WORK TASK - Where in the records does the word "slots" appear? Copy each line that holds it.

MATERIALS PROVIDED -
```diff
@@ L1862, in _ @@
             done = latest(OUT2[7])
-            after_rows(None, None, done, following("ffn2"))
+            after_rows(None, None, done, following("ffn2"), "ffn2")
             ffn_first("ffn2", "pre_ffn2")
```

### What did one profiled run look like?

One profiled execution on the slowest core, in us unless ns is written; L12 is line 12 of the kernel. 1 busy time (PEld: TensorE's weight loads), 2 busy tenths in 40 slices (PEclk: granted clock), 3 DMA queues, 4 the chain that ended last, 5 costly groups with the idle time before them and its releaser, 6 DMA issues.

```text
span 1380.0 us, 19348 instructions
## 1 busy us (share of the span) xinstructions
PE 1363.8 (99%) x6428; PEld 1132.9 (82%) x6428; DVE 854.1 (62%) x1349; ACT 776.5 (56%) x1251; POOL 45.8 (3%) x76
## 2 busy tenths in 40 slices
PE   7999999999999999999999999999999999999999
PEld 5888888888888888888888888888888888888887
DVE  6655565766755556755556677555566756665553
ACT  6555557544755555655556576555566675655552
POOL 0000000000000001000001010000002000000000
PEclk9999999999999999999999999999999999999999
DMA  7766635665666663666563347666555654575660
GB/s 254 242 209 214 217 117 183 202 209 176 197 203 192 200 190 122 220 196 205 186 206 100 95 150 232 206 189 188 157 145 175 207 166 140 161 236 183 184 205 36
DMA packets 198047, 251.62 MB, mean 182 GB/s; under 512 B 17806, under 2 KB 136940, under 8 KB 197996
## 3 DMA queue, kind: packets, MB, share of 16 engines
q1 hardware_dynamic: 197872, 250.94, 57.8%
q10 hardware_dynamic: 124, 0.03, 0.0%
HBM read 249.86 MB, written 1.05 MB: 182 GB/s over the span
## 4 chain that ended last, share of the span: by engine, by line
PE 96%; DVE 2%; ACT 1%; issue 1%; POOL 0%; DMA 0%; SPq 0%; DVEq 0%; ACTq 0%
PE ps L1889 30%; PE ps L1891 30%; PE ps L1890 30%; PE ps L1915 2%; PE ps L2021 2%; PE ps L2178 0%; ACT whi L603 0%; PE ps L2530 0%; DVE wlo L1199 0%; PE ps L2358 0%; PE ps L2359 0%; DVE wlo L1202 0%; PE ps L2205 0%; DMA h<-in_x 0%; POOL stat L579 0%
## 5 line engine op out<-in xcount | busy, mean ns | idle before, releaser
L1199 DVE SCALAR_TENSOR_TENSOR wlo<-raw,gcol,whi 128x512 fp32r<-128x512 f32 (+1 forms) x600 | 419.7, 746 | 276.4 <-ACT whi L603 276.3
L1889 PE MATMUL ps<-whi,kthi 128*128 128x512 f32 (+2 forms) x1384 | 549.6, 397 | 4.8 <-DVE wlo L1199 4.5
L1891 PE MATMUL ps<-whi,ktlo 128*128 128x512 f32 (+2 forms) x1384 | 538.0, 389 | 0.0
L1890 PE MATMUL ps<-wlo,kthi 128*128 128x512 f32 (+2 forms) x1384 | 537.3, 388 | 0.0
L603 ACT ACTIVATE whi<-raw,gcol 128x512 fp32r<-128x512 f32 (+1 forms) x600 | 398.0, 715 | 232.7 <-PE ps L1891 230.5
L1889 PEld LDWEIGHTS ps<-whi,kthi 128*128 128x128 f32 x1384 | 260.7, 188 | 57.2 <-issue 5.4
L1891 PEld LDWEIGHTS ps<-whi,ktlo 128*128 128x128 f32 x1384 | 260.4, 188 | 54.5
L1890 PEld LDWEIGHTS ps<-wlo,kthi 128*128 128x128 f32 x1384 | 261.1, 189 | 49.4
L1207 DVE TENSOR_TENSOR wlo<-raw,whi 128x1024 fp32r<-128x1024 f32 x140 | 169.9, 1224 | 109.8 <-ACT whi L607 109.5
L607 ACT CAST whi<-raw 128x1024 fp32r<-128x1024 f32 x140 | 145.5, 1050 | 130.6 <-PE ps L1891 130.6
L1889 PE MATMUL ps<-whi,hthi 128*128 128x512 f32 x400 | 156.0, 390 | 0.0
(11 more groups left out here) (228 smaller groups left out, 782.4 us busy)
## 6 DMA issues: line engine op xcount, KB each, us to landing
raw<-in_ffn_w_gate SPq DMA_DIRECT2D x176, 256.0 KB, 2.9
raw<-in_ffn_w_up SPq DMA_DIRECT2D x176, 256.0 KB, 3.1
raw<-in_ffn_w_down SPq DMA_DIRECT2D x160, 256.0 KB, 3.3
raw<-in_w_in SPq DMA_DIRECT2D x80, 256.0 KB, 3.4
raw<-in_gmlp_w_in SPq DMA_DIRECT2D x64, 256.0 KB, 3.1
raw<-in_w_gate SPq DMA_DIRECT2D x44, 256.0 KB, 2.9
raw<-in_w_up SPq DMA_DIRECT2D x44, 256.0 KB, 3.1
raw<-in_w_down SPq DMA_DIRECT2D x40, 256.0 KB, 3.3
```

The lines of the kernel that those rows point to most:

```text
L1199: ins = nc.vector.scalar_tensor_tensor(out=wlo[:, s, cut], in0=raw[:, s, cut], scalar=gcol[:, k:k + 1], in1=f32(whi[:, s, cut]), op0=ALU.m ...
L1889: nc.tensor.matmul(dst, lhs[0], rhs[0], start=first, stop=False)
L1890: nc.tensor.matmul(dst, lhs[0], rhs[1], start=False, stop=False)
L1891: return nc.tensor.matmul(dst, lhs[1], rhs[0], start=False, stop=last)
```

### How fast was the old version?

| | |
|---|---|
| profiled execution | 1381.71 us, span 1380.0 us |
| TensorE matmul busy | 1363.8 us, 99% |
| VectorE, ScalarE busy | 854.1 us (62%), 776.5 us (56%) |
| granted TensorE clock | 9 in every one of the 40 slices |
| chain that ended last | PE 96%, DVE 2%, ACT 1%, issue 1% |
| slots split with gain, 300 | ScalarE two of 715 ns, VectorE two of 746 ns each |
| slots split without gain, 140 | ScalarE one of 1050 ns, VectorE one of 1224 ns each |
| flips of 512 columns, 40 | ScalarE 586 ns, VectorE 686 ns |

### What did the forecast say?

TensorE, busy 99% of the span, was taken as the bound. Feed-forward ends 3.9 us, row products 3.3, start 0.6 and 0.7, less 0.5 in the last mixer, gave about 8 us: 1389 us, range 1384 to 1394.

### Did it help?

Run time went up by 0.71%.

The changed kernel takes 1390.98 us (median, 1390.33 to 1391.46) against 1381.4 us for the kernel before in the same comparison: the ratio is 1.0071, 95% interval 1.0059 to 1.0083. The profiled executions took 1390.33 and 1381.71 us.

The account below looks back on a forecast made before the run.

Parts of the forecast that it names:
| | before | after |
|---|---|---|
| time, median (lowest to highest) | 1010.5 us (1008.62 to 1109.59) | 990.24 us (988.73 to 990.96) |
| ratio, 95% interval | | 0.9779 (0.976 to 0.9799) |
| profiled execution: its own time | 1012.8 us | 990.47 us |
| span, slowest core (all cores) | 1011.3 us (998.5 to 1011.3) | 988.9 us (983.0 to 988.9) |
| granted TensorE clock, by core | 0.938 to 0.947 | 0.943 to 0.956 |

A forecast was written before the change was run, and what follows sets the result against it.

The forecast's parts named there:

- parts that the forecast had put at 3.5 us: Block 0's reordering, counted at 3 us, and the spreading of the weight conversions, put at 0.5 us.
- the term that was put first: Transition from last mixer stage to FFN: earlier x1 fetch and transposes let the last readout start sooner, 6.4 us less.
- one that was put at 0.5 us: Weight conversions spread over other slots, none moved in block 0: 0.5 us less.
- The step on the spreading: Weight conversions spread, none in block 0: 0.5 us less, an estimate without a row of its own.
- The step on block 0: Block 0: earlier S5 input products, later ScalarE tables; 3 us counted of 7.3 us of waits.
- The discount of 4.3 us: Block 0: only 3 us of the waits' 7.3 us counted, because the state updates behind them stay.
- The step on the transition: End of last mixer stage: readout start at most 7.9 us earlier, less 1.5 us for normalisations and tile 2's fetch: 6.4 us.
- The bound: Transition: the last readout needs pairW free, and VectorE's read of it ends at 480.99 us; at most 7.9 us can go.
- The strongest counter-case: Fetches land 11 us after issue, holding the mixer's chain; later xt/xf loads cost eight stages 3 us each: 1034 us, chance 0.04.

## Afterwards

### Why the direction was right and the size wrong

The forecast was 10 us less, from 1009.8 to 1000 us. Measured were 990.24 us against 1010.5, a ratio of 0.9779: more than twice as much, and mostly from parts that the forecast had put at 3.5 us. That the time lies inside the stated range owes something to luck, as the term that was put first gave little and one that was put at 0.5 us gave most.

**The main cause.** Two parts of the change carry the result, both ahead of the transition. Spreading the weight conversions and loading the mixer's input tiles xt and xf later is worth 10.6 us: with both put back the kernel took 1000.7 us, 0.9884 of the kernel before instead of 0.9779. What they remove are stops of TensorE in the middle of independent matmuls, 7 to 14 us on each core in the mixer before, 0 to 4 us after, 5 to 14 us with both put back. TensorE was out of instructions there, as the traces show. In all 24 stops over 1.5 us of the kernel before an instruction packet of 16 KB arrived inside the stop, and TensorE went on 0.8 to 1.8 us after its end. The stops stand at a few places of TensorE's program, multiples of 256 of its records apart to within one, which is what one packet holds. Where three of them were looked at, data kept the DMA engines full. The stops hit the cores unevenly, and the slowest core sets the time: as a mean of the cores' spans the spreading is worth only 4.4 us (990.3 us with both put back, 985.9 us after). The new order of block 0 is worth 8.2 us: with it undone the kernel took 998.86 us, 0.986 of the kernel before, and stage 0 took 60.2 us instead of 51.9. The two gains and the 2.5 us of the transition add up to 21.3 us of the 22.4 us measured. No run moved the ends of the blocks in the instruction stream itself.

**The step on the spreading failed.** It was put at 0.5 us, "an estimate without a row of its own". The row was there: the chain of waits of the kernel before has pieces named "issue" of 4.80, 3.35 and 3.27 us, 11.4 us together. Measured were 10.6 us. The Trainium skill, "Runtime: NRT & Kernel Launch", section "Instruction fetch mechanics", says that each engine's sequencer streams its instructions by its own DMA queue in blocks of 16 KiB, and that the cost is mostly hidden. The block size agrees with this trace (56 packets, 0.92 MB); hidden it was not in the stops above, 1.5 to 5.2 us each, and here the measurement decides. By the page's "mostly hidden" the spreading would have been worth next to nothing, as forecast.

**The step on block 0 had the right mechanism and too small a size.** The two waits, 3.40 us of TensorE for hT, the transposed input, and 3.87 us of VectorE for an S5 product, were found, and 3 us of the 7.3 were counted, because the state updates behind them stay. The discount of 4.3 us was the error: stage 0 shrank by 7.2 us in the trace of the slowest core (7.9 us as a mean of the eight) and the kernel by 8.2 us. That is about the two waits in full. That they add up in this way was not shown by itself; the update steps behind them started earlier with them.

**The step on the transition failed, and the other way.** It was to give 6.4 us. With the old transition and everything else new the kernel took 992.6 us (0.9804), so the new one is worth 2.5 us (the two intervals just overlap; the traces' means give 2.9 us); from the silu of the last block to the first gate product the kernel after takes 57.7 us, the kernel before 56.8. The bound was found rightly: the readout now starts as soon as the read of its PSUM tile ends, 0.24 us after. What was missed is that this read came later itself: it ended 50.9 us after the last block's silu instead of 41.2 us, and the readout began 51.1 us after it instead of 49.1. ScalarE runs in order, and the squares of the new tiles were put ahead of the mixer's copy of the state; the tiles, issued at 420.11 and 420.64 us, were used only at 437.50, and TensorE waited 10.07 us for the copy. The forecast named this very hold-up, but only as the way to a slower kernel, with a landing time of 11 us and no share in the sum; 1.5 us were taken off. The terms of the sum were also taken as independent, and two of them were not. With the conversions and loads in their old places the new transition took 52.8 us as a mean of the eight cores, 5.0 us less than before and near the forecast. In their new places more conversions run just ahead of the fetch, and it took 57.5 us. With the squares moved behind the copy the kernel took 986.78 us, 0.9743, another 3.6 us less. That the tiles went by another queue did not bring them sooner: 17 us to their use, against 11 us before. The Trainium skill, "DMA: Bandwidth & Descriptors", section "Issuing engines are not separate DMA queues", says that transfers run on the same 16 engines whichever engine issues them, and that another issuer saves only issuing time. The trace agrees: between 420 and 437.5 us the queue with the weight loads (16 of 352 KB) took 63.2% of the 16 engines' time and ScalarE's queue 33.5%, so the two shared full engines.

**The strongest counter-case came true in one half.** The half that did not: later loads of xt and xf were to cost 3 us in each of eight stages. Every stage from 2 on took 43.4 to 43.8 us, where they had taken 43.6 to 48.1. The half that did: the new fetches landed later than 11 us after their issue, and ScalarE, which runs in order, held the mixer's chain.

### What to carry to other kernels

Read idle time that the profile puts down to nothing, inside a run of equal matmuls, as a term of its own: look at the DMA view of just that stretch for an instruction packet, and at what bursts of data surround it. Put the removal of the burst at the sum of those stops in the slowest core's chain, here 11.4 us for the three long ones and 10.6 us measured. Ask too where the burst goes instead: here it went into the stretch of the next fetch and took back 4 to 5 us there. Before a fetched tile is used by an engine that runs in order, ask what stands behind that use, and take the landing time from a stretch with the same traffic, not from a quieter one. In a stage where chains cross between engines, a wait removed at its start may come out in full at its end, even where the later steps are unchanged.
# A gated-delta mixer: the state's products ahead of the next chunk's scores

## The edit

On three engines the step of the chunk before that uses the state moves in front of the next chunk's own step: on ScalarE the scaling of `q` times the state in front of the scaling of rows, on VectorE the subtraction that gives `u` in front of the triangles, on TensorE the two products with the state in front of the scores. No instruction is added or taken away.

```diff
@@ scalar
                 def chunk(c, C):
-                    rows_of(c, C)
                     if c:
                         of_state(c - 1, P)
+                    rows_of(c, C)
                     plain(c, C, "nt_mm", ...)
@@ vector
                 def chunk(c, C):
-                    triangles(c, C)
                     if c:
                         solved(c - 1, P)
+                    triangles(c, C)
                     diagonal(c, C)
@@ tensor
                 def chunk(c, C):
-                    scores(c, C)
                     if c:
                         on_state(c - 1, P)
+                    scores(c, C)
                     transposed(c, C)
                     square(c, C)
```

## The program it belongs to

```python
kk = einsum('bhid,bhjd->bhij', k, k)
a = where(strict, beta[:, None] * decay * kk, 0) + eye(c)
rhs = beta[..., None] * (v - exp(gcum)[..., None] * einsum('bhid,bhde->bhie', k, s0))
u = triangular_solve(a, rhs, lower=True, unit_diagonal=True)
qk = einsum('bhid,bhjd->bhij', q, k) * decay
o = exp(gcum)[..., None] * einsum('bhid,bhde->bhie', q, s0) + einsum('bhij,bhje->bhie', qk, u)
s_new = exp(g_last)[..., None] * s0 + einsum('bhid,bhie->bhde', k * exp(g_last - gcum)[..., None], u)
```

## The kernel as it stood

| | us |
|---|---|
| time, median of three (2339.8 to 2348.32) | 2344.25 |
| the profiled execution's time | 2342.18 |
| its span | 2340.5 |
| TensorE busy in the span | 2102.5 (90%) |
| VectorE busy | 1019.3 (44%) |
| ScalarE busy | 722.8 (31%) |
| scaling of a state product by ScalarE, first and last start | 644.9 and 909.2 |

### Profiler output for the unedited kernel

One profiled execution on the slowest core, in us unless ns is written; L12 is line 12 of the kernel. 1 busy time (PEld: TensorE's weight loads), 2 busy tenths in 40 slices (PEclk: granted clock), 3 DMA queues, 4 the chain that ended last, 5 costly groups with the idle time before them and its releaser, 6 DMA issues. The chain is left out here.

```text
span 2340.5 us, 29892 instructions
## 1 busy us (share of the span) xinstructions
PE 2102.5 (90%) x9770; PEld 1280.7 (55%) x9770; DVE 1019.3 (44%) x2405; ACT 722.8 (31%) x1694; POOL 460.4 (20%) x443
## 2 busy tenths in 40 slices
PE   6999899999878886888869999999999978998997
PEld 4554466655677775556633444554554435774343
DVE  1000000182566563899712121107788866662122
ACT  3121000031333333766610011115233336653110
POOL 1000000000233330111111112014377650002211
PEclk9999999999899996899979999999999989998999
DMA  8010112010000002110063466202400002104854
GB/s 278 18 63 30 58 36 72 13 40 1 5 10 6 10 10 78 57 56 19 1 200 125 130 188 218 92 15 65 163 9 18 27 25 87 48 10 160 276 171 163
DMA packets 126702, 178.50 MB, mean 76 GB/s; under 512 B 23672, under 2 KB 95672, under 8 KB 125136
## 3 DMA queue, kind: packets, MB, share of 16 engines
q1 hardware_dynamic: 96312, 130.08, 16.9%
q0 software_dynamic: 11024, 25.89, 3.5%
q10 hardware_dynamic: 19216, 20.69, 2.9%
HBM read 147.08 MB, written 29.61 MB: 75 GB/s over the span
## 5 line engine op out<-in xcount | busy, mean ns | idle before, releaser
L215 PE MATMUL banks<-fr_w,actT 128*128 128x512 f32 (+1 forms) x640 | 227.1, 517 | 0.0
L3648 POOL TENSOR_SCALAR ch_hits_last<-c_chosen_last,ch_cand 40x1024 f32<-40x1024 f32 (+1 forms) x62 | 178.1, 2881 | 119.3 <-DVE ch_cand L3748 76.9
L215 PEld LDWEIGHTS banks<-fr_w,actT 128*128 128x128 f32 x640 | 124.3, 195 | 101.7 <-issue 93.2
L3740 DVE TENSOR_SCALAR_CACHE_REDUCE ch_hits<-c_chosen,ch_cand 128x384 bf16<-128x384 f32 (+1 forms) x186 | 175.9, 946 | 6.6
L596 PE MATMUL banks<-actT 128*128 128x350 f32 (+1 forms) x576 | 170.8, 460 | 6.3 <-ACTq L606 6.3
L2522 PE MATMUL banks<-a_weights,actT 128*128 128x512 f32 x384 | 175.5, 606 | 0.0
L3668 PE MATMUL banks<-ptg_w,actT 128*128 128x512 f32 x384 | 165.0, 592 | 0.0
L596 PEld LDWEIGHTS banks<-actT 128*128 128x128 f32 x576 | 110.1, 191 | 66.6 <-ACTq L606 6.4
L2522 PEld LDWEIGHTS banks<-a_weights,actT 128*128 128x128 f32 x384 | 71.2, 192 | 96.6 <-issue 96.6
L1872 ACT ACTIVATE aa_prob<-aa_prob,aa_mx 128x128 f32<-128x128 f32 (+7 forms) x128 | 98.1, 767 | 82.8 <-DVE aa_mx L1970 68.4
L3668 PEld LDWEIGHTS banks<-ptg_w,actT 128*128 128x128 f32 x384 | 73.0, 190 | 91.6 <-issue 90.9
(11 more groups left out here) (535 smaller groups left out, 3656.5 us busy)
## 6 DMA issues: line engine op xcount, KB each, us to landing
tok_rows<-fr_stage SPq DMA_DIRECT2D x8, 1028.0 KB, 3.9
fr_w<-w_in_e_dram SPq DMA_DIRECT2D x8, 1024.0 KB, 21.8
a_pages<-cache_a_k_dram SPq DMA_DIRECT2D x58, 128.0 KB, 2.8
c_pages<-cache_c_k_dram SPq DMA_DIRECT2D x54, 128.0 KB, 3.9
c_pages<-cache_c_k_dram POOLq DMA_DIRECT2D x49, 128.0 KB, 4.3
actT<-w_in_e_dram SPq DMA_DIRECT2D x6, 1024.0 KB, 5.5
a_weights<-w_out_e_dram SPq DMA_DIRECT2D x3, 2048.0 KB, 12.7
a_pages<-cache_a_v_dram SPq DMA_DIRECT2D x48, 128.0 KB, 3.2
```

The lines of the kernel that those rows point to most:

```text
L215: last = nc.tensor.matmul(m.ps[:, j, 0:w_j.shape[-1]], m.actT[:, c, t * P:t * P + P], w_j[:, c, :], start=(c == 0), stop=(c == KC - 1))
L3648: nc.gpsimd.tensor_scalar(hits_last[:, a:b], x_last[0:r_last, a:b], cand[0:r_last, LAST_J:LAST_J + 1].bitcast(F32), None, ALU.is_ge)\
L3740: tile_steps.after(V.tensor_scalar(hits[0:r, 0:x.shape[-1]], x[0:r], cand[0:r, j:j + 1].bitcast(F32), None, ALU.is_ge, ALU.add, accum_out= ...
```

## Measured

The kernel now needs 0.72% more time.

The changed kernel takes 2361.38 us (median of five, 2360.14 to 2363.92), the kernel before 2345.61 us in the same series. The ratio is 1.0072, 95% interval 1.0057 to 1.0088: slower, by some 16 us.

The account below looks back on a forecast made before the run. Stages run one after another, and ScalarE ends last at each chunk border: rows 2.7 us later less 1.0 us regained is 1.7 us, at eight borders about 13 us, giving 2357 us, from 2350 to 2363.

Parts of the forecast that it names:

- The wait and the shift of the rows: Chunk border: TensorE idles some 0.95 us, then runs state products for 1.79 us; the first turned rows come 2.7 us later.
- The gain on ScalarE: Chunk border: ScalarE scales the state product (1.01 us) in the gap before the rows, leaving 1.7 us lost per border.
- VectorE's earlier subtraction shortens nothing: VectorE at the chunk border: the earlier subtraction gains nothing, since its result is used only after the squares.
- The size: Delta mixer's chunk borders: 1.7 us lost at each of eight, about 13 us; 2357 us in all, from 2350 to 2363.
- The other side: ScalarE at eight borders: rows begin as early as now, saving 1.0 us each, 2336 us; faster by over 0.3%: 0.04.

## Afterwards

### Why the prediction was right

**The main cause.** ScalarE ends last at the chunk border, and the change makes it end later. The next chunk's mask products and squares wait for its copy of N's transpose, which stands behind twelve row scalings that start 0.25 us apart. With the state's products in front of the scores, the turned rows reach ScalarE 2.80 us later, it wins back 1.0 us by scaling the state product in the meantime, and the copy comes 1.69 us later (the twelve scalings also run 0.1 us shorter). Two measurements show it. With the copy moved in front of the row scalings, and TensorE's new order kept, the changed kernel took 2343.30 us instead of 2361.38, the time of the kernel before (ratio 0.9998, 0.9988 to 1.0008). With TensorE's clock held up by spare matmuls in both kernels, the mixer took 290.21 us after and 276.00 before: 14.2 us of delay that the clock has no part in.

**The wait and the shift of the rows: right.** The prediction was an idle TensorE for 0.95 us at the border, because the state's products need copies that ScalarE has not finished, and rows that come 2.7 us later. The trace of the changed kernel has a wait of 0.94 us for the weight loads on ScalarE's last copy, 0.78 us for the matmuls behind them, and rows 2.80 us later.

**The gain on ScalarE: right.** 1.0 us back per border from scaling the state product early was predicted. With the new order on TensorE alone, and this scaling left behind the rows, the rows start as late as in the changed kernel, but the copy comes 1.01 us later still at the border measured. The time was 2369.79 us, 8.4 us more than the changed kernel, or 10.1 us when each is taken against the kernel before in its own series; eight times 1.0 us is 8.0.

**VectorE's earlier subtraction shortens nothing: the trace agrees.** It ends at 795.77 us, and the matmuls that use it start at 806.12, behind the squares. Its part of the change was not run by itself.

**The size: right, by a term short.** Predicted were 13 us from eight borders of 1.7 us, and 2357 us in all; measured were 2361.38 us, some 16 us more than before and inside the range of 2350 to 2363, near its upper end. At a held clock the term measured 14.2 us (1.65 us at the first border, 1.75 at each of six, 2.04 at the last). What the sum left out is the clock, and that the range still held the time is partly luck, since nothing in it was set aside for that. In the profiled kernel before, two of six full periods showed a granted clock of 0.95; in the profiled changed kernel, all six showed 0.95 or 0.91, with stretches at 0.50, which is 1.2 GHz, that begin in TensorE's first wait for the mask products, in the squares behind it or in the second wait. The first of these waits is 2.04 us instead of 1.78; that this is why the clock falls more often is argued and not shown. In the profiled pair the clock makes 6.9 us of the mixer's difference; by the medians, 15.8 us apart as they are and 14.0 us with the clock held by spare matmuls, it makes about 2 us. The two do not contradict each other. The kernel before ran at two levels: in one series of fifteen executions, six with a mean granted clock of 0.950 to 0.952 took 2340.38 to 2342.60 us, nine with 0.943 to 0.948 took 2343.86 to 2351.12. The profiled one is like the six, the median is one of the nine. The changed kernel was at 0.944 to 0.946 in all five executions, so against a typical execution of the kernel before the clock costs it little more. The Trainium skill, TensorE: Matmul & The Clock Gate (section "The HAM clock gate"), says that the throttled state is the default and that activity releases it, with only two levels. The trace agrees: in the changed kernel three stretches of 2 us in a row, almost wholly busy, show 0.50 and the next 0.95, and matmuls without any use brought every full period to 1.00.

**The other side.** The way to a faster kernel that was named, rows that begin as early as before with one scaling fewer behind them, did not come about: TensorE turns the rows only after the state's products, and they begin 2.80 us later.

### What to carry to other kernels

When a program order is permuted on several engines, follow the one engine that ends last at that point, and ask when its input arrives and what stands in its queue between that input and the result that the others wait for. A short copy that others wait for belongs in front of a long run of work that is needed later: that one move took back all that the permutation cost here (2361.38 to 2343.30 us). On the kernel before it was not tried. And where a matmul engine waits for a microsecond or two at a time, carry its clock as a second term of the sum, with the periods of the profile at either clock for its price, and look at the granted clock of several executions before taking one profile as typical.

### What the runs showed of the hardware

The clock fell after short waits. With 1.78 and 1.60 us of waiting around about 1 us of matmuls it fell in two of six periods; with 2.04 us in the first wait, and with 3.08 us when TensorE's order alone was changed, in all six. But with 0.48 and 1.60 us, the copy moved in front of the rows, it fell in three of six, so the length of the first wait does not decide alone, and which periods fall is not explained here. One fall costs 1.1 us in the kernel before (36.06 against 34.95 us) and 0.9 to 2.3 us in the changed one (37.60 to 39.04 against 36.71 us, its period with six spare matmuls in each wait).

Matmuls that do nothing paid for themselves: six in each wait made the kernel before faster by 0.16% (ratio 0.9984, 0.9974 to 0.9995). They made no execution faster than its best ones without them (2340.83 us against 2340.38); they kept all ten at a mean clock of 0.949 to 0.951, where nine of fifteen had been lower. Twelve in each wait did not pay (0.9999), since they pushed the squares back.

THE COMPLETED TASK -
| slots split with gain, 300 | ScalarE two of 715 ns, VectorE two of 746 ns each |
| slots split without gain, 140 | ScalarE one of 1050 ns, VectorE one of 1224 ns each |
- one that was put at 0.5 us: Weight conversions spread over other slots, none moved in block 0: 0.5 us less.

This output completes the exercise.